What needs to be done:
Below are some records; find each line that carries the word "engines" and copy it.
═══ Records
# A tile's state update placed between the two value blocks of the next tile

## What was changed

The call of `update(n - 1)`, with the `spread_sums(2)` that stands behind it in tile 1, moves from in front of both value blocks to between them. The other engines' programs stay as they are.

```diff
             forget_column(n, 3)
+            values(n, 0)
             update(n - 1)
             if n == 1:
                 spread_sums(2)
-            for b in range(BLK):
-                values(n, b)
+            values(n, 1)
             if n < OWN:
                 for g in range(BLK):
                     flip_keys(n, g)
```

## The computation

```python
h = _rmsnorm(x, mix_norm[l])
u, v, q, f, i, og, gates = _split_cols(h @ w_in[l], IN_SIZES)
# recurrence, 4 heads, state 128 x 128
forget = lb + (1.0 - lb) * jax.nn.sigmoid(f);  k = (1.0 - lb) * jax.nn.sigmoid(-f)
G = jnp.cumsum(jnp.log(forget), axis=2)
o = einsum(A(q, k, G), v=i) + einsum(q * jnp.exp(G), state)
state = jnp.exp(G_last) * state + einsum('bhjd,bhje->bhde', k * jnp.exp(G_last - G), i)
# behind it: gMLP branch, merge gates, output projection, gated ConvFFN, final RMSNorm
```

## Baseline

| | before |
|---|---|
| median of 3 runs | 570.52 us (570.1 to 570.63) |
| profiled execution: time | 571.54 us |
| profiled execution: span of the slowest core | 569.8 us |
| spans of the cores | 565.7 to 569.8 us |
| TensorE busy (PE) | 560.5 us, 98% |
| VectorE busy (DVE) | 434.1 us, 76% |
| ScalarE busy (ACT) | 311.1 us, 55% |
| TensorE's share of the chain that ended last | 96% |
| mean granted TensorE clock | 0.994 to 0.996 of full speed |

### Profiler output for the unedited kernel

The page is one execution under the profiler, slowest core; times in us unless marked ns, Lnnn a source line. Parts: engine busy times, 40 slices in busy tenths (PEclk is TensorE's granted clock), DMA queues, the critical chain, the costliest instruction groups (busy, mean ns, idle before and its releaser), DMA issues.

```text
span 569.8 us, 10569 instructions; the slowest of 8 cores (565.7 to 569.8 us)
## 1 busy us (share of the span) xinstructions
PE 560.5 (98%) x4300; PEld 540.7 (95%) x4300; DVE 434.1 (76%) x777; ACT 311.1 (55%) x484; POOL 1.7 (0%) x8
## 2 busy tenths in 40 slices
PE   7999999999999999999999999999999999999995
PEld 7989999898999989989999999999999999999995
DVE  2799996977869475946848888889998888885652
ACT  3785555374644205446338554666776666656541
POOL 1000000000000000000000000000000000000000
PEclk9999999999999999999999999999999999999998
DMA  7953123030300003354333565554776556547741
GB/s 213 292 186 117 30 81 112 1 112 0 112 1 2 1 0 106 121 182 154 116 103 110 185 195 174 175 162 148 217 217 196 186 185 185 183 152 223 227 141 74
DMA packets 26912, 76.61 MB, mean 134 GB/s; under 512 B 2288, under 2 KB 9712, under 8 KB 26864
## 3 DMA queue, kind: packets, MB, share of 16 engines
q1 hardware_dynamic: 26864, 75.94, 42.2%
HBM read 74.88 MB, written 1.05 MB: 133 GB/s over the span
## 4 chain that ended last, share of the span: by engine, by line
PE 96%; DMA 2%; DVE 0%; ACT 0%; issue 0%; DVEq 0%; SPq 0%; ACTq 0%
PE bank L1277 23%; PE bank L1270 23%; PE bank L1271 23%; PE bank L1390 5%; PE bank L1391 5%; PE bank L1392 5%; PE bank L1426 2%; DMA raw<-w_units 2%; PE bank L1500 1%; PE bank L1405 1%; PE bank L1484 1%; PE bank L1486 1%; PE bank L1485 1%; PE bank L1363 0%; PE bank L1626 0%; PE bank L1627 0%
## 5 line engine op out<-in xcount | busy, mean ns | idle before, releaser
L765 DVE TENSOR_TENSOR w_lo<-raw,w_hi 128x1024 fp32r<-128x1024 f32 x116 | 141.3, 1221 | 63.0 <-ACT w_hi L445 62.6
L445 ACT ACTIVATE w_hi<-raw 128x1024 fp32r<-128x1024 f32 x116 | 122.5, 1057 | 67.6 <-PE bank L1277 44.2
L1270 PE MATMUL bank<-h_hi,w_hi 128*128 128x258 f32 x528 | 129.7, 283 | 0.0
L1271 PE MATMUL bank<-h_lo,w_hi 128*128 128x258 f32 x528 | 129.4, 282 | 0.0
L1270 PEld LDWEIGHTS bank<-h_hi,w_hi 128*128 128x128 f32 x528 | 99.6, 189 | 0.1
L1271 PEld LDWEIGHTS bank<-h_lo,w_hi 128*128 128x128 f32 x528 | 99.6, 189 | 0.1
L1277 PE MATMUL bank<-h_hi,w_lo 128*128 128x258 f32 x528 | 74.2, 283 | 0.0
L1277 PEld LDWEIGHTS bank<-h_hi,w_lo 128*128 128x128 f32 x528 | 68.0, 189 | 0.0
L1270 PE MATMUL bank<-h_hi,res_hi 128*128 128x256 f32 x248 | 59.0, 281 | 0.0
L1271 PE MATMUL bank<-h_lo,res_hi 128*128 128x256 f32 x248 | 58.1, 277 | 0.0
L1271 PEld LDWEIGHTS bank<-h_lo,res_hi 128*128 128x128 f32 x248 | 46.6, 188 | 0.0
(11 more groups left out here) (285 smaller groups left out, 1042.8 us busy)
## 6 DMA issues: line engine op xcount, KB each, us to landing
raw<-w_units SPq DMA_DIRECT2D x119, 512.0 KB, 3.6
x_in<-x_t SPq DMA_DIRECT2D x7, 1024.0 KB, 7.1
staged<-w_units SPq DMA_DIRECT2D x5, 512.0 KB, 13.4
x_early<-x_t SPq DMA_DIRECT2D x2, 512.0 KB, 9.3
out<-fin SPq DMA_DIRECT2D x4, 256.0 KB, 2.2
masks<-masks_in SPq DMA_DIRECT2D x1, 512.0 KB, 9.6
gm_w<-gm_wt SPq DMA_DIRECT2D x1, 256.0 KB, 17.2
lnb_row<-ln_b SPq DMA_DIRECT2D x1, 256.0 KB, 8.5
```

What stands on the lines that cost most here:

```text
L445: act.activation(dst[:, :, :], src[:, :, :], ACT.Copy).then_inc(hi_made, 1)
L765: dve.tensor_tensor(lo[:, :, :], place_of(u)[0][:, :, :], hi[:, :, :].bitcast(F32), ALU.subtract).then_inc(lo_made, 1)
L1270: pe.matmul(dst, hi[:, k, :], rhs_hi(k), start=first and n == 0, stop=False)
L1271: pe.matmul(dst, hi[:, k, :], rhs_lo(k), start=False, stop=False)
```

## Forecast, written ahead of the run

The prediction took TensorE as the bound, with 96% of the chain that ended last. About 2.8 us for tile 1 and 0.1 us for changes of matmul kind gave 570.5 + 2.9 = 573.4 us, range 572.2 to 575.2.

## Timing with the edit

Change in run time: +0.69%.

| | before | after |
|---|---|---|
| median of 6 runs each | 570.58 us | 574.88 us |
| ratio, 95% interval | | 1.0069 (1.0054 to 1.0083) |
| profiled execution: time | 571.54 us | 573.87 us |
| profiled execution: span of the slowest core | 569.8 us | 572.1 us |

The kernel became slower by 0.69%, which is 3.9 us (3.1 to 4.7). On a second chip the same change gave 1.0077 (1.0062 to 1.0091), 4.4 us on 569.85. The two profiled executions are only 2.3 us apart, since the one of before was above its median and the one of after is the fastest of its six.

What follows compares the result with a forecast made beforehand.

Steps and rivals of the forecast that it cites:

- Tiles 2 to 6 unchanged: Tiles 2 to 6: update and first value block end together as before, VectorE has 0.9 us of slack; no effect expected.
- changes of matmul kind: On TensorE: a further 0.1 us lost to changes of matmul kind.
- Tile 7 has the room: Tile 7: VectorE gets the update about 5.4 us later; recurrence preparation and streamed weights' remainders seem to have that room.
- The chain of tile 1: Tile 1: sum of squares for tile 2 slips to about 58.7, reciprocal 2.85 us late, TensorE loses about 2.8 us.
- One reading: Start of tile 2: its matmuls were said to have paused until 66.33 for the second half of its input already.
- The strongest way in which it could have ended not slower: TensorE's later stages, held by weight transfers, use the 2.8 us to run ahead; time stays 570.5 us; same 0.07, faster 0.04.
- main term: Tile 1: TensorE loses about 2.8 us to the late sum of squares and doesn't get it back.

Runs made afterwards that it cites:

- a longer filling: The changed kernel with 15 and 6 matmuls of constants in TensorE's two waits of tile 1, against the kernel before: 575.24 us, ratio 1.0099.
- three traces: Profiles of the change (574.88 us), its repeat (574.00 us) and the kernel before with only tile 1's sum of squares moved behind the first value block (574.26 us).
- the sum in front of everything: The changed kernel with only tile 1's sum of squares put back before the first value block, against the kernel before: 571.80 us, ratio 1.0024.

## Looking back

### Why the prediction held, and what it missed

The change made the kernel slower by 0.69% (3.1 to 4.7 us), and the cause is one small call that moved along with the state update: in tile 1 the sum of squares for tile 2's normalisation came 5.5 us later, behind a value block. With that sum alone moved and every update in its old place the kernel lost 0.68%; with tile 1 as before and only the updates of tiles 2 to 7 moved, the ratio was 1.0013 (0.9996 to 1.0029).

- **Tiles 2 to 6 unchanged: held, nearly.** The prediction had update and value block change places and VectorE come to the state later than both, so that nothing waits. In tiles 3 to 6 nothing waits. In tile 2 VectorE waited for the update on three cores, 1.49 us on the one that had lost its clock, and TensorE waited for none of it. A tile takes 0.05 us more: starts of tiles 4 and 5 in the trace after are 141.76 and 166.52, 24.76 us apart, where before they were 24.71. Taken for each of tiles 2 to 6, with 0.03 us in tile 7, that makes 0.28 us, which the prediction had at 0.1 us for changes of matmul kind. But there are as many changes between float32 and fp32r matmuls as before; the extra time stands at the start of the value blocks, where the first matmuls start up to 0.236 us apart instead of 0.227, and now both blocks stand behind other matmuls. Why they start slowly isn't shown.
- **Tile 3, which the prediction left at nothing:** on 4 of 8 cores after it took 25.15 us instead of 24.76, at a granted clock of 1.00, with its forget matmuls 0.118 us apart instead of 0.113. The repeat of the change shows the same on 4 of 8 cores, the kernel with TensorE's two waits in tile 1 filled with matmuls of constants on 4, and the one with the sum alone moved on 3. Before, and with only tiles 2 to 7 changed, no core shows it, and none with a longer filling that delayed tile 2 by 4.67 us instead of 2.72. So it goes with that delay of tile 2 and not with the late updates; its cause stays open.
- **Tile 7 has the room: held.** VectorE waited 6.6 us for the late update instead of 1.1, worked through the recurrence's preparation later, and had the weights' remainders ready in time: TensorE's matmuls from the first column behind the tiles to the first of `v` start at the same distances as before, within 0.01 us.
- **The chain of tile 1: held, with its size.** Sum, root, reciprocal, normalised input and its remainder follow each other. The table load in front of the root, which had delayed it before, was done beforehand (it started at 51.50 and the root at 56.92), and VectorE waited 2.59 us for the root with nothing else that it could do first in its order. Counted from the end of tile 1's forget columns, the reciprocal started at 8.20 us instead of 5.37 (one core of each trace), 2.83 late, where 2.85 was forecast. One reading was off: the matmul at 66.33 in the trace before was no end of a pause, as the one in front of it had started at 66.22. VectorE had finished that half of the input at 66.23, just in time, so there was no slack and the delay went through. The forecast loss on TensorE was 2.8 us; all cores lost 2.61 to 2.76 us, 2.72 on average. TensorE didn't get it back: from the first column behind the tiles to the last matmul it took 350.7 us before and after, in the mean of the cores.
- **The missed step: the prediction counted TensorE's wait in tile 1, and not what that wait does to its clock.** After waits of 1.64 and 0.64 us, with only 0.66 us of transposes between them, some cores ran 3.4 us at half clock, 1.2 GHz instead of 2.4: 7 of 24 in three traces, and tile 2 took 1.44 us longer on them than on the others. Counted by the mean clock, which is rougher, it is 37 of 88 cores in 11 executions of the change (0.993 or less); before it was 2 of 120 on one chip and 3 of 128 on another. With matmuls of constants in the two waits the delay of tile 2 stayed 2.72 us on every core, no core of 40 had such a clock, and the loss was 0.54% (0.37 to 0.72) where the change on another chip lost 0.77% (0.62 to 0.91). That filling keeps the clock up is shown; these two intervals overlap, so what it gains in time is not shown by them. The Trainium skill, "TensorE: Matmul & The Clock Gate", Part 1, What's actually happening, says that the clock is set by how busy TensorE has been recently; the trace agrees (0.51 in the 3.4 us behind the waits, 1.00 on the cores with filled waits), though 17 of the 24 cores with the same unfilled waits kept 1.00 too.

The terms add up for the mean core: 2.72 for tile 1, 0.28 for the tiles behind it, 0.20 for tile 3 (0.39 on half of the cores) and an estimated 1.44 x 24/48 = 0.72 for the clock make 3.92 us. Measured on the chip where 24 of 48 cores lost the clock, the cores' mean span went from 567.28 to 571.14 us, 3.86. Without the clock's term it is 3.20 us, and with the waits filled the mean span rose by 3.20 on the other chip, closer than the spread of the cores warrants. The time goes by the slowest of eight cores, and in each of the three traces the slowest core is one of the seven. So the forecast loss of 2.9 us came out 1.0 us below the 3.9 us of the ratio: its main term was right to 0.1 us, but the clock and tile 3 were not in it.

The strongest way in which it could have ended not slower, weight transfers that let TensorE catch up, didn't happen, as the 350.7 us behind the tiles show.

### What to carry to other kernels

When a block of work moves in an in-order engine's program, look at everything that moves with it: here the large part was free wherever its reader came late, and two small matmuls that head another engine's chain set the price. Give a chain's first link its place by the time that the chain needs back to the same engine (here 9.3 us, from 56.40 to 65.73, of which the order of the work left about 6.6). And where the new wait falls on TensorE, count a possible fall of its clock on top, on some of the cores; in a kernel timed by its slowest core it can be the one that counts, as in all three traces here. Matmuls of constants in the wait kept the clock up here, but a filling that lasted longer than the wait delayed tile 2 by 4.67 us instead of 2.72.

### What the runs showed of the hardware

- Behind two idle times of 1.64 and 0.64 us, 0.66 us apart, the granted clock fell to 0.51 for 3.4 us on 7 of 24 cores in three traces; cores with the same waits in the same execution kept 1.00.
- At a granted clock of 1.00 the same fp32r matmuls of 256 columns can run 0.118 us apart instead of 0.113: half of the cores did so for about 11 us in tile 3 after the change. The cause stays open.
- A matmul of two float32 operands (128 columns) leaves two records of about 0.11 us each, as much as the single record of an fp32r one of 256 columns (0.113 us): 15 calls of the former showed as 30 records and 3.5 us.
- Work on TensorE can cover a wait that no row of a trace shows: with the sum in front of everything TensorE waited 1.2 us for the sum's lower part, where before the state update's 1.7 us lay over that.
══════
Exercise output:
The call of `update(n - 1)`, with the `spread_sums(2)` that stands behind it in tile 1, moves from in front of both value blocks to between them. The other engines' programs stay as they are.
## 3 DMA queue, kind: packets, MB, share of 16 engines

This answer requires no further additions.